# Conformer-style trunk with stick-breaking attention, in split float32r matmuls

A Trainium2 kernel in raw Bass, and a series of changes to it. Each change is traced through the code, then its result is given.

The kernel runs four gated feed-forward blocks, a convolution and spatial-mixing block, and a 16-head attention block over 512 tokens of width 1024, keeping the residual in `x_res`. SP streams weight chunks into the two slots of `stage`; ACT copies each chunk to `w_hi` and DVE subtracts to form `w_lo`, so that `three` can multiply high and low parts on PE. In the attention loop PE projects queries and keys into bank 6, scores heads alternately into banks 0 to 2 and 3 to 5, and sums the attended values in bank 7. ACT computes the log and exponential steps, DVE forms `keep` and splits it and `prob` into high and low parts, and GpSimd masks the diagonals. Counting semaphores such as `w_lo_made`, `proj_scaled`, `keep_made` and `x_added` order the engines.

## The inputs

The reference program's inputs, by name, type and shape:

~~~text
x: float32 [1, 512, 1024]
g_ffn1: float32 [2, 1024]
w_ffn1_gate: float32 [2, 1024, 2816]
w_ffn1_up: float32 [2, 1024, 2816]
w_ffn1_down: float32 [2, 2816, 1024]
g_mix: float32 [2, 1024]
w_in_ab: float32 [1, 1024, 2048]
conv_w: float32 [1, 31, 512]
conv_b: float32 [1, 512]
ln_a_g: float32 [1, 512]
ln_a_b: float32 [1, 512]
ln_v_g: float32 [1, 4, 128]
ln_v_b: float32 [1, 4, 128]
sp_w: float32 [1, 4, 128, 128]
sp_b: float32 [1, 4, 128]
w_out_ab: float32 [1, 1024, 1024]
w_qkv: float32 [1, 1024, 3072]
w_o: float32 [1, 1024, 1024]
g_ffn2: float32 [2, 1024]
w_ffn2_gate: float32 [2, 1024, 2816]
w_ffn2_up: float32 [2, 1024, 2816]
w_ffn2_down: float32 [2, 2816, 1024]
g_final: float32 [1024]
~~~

- _Exercise prompt_:
When a line in the records holds the string "inputs", copy that line.

- _Task response_:
## The inputs
The reference program's inputs, by name, type and shape:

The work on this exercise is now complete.